__What is being asked__:
After finding the line containing "- ACT: lags" below, please output that line and each following one through the line containing "2. Do the SBUF", exactly as written.
──────────────────────────────
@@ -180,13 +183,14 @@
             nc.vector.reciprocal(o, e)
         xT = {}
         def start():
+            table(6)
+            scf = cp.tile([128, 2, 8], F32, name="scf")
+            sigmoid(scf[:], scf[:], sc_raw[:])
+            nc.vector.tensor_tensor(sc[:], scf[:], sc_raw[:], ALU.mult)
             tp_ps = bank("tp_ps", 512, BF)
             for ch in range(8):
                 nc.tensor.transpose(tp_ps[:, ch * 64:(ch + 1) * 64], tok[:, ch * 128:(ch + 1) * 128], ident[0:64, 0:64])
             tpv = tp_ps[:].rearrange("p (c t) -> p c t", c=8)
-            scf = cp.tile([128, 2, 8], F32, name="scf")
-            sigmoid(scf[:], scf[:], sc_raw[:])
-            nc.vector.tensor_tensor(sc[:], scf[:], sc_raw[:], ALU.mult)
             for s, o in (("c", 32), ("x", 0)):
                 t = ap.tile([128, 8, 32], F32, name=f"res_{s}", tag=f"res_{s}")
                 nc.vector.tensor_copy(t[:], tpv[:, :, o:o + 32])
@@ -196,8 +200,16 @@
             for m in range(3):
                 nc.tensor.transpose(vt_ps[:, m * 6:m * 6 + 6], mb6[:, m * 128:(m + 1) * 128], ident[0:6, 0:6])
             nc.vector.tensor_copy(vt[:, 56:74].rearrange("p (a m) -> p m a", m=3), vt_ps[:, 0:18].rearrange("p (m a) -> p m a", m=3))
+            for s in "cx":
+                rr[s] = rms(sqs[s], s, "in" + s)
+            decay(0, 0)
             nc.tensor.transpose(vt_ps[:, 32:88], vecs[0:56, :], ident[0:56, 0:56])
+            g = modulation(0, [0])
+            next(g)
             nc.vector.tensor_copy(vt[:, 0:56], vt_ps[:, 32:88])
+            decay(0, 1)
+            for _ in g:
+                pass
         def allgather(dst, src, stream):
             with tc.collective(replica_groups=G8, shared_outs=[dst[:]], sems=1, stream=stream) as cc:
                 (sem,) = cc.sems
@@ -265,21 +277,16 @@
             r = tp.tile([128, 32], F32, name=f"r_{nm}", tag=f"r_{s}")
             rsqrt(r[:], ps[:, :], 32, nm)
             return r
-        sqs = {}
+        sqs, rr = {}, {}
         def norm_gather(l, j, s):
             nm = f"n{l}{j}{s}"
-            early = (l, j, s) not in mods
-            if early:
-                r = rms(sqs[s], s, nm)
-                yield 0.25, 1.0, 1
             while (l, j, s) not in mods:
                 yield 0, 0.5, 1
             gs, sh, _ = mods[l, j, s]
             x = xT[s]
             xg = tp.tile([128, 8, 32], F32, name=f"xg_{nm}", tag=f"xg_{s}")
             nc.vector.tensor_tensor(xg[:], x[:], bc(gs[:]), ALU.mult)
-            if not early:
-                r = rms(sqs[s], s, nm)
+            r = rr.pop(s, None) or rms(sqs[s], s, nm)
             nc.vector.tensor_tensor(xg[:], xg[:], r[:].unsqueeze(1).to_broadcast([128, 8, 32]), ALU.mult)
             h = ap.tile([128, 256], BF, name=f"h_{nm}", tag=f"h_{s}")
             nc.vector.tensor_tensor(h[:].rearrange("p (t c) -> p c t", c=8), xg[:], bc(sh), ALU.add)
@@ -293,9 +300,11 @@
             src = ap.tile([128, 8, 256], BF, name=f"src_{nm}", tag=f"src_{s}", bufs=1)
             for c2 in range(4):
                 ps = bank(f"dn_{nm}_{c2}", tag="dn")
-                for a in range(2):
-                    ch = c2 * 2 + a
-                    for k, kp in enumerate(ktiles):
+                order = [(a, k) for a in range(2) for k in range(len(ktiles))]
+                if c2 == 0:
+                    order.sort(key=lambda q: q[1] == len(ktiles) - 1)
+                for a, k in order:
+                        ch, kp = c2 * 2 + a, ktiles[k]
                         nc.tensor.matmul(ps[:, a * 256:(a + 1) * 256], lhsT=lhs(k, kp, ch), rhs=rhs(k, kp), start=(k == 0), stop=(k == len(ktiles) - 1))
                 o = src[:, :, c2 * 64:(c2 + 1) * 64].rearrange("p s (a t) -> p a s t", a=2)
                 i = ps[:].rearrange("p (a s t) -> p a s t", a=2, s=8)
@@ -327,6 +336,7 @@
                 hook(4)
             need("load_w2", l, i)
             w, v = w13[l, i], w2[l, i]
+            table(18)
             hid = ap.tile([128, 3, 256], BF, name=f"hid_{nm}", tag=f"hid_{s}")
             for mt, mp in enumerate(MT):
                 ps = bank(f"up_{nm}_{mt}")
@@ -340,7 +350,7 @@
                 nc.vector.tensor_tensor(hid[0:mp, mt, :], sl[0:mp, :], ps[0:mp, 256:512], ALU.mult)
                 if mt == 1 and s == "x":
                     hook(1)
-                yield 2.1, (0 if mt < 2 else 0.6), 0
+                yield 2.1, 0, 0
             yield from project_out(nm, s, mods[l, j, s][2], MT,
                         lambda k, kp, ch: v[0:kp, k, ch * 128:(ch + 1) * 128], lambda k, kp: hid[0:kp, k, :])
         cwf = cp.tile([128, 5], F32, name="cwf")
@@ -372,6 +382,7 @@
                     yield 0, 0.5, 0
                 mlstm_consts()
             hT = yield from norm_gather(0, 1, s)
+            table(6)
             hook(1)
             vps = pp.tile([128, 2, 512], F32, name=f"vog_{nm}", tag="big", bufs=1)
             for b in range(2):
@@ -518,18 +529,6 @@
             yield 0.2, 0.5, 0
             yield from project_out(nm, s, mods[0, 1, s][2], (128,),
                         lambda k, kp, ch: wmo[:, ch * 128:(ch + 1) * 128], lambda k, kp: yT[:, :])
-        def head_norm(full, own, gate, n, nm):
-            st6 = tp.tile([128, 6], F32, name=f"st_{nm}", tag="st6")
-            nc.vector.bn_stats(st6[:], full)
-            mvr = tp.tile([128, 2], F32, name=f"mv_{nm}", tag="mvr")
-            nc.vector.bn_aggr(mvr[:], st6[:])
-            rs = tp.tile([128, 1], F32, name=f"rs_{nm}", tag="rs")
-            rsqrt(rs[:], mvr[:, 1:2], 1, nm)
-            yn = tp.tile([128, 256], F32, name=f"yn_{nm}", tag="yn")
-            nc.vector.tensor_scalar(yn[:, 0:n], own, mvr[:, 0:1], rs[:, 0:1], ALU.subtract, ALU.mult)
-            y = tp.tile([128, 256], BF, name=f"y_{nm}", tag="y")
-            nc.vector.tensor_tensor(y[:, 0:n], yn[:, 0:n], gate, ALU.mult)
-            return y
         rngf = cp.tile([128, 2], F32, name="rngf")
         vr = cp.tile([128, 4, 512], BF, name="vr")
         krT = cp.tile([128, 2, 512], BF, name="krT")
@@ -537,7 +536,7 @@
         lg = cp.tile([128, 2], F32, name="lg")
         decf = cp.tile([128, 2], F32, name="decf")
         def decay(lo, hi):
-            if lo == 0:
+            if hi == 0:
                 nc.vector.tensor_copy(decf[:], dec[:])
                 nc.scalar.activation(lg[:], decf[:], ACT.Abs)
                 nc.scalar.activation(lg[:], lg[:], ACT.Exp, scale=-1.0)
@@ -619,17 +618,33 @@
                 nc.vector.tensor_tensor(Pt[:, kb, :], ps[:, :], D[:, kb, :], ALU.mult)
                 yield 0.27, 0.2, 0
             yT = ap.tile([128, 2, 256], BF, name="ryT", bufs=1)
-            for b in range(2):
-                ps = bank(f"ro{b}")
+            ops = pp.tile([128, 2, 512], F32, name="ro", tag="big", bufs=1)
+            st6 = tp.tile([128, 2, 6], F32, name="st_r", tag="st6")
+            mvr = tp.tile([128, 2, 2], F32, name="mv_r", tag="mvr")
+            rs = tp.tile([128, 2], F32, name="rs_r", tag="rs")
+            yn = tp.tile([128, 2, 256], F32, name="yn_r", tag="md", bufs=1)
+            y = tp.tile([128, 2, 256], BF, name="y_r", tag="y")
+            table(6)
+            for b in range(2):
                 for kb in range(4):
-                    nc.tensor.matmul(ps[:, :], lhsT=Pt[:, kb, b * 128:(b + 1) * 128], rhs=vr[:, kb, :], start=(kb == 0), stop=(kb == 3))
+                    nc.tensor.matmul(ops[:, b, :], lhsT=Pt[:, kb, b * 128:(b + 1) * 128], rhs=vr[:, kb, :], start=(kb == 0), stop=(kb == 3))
──────────────────────────────
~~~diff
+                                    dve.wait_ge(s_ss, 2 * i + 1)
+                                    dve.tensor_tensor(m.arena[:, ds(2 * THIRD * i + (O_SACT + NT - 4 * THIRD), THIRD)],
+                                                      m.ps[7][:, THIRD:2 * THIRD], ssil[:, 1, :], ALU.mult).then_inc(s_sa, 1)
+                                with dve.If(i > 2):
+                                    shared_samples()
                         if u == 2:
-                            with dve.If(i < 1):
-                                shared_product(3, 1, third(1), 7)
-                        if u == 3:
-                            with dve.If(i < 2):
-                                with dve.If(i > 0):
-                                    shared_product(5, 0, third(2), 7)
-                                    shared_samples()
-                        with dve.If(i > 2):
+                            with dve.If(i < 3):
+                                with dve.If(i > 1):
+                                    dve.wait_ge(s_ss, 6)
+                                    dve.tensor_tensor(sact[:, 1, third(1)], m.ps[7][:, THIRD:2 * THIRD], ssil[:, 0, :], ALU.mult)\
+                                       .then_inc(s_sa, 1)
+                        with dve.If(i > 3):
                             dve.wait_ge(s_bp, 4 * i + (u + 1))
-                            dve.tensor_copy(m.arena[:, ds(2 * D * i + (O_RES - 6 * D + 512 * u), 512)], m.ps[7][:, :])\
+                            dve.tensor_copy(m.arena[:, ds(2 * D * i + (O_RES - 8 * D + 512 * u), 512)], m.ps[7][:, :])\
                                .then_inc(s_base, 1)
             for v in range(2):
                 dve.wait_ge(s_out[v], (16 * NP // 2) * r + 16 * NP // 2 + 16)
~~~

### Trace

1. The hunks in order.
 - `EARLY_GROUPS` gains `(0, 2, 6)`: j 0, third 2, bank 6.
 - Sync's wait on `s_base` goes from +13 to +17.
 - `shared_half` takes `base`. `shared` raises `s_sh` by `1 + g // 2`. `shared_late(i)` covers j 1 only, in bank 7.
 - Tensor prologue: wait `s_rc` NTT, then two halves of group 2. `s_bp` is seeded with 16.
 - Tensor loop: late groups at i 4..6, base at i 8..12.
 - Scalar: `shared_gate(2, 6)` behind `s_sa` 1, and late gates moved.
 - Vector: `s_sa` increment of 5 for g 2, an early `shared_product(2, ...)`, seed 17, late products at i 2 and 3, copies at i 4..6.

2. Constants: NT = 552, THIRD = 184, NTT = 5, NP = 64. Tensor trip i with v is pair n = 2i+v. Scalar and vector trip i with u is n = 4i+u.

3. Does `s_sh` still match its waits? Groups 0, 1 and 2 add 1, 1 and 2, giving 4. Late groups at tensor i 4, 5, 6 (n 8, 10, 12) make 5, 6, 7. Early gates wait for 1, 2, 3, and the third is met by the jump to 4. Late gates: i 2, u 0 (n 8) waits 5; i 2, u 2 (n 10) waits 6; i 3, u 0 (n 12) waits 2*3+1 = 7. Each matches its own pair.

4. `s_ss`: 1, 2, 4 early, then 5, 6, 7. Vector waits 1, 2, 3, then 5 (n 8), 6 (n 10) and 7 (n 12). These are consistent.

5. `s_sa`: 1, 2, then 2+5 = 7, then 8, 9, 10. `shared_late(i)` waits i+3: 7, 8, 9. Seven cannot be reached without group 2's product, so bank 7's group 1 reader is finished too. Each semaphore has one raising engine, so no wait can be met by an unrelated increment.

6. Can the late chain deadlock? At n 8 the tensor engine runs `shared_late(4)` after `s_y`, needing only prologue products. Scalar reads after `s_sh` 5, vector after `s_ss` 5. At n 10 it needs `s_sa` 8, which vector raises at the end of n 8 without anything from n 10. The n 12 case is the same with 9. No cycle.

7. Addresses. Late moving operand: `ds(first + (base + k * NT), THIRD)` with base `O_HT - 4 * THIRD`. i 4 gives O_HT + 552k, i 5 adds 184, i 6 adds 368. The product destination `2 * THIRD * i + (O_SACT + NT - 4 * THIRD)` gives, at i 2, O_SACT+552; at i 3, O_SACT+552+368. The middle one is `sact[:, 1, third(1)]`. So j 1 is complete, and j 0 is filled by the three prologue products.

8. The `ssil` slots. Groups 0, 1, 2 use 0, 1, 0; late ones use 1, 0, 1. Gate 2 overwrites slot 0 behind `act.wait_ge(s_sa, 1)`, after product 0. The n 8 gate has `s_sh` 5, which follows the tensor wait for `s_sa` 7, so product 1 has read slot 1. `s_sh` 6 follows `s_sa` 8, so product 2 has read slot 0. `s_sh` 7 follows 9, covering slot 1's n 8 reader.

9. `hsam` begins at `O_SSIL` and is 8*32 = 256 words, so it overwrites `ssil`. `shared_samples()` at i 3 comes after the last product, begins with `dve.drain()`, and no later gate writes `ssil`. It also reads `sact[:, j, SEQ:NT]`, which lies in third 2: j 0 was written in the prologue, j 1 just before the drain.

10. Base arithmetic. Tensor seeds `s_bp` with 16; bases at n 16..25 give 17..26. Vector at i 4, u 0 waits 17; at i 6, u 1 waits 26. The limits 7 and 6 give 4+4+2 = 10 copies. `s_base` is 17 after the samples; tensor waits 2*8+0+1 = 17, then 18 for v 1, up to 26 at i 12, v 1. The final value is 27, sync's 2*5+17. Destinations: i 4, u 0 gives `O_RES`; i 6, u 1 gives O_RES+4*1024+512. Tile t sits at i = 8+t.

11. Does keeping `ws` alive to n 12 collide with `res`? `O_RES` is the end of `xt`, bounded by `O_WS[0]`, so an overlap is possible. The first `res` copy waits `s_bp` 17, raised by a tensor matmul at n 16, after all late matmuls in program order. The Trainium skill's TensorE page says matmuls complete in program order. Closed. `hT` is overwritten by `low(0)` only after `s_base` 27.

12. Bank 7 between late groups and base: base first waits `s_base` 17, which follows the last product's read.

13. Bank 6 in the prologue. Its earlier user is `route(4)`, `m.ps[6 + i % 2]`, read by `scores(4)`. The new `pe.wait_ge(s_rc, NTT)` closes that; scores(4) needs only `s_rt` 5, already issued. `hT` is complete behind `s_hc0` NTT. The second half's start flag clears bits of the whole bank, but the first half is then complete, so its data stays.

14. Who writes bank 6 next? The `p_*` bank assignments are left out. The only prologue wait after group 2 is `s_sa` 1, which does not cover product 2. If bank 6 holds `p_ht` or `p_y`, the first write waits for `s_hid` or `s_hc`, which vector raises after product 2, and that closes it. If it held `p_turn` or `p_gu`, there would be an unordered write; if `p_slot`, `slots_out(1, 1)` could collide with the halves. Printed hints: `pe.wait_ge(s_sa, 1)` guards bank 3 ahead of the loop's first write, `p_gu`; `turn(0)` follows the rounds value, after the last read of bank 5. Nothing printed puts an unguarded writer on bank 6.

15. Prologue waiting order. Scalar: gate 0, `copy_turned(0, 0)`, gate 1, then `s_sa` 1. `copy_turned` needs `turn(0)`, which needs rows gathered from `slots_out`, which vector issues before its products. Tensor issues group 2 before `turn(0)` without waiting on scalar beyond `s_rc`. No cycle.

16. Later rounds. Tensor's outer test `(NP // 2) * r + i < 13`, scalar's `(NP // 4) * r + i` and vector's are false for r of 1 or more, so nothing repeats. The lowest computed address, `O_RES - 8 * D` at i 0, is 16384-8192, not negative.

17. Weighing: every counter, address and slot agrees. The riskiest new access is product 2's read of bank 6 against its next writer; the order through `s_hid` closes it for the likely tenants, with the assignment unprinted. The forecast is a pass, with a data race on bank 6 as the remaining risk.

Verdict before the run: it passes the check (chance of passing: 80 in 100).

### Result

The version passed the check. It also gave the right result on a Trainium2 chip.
──────────────────────────────
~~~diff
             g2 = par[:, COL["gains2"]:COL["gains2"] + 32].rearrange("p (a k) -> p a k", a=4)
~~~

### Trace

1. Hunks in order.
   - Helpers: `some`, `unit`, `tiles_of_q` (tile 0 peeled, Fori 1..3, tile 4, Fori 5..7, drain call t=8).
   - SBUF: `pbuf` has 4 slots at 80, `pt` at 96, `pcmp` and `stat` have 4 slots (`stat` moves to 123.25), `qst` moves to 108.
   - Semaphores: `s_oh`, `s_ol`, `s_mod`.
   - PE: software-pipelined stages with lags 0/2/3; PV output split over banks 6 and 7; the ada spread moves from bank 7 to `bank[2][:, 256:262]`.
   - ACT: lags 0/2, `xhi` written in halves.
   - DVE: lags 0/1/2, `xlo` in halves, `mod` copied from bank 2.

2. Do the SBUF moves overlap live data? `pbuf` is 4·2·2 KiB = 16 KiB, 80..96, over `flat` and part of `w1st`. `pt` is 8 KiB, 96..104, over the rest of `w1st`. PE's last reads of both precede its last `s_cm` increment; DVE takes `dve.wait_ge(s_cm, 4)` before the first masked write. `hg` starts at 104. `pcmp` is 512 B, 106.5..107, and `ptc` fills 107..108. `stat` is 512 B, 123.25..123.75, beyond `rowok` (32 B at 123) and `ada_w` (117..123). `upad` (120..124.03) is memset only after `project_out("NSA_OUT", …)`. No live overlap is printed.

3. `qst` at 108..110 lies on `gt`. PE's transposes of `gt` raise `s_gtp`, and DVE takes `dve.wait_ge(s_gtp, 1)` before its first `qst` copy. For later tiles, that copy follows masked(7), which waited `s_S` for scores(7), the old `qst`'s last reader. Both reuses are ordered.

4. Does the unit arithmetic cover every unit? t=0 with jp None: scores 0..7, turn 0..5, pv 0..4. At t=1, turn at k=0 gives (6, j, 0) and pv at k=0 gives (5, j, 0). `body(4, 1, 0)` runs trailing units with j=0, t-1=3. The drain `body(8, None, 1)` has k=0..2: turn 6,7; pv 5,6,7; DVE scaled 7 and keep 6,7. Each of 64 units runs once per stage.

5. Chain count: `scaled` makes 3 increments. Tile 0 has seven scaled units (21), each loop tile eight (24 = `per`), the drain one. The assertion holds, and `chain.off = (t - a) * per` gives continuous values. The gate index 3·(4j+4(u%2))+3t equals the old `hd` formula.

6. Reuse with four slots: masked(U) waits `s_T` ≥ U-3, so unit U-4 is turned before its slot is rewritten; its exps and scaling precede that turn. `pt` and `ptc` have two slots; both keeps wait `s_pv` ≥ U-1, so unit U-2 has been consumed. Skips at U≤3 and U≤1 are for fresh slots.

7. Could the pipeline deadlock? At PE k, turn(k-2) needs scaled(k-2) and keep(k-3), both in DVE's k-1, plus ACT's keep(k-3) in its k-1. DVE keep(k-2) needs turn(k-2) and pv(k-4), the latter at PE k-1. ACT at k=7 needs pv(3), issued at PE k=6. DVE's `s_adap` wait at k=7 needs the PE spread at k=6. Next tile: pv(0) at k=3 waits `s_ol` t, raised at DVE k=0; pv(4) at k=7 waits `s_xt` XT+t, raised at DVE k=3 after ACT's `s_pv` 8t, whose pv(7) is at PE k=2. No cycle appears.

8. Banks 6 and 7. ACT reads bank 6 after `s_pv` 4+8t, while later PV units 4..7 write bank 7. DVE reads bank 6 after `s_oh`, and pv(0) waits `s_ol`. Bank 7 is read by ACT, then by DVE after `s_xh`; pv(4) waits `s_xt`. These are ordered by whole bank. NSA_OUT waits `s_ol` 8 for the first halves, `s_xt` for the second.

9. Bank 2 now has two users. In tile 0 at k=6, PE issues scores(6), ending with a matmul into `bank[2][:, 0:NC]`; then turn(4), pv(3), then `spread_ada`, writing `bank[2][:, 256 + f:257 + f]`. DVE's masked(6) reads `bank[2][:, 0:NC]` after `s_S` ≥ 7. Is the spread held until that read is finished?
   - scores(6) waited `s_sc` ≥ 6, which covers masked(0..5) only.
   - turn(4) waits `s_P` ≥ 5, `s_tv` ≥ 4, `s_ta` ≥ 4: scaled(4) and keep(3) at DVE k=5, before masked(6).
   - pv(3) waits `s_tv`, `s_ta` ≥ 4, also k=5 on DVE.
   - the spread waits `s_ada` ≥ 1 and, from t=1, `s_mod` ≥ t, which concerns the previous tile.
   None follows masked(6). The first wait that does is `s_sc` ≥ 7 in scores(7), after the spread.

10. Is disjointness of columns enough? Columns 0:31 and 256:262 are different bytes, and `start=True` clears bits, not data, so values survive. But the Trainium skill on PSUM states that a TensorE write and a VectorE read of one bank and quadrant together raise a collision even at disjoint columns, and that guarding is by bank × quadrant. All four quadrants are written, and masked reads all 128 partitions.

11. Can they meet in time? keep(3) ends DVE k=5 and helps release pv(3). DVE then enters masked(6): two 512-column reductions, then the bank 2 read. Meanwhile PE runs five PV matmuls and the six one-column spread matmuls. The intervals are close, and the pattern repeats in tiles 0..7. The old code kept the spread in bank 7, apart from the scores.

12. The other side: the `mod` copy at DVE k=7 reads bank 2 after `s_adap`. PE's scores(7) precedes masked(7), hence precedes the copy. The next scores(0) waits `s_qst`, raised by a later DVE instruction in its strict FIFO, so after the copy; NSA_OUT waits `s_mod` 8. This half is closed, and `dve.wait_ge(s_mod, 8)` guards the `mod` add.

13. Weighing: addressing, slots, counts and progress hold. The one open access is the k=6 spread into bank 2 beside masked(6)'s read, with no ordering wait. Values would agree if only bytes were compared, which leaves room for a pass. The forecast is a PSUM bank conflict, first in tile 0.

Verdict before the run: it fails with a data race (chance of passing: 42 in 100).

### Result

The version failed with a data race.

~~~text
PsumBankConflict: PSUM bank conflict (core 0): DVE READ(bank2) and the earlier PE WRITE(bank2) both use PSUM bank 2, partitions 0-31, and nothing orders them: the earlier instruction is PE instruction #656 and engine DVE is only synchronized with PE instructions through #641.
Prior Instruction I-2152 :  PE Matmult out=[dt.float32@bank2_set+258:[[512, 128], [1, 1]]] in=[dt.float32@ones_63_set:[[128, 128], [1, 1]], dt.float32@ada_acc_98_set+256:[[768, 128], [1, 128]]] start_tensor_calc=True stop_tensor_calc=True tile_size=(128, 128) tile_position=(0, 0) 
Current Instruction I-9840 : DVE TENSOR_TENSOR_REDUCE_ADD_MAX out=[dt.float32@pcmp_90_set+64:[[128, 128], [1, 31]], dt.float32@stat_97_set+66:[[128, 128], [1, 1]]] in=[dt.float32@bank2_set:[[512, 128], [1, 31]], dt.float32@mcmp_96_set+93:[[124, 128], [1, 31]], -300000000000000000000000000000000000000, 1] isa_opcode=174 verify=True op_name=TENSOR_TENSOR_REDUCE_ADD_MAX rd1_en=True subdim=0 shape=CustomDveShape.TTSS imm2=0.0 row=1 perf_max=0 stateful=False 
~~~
──────────────────────────────
__Task output__:
   - ACT: lags 0/2, `xhi` written in halves.
   - DVE: lags 0/1/2, `xlo` in halves, `mod` copied from bank 2.

2. Do the SBUF moves overlap live data? `pbuf` is 4·2·2 KiB = 16 KiB, 80..96, over `flat` and part of `w1st`. `pt` is 8 KiB, 96..104, over the rest of `w1st`. PE's last reads of both precede its last `s_cm` increment; DVE takes `dve.wait_ge(s_cm, 4)` before the first masked write. `hg` starts at 104. `pcmp` is 512 B, 106.5..107, and `ptc` fills 107..108. `stat` is 512 B, 123.25..123.75, beyond `rowok` (32 B at 123) and `ada_w` (117..123). `upad` (120..124.03) is memset only after `project_out("NSA_OUT", …)`. No live overlap is printed.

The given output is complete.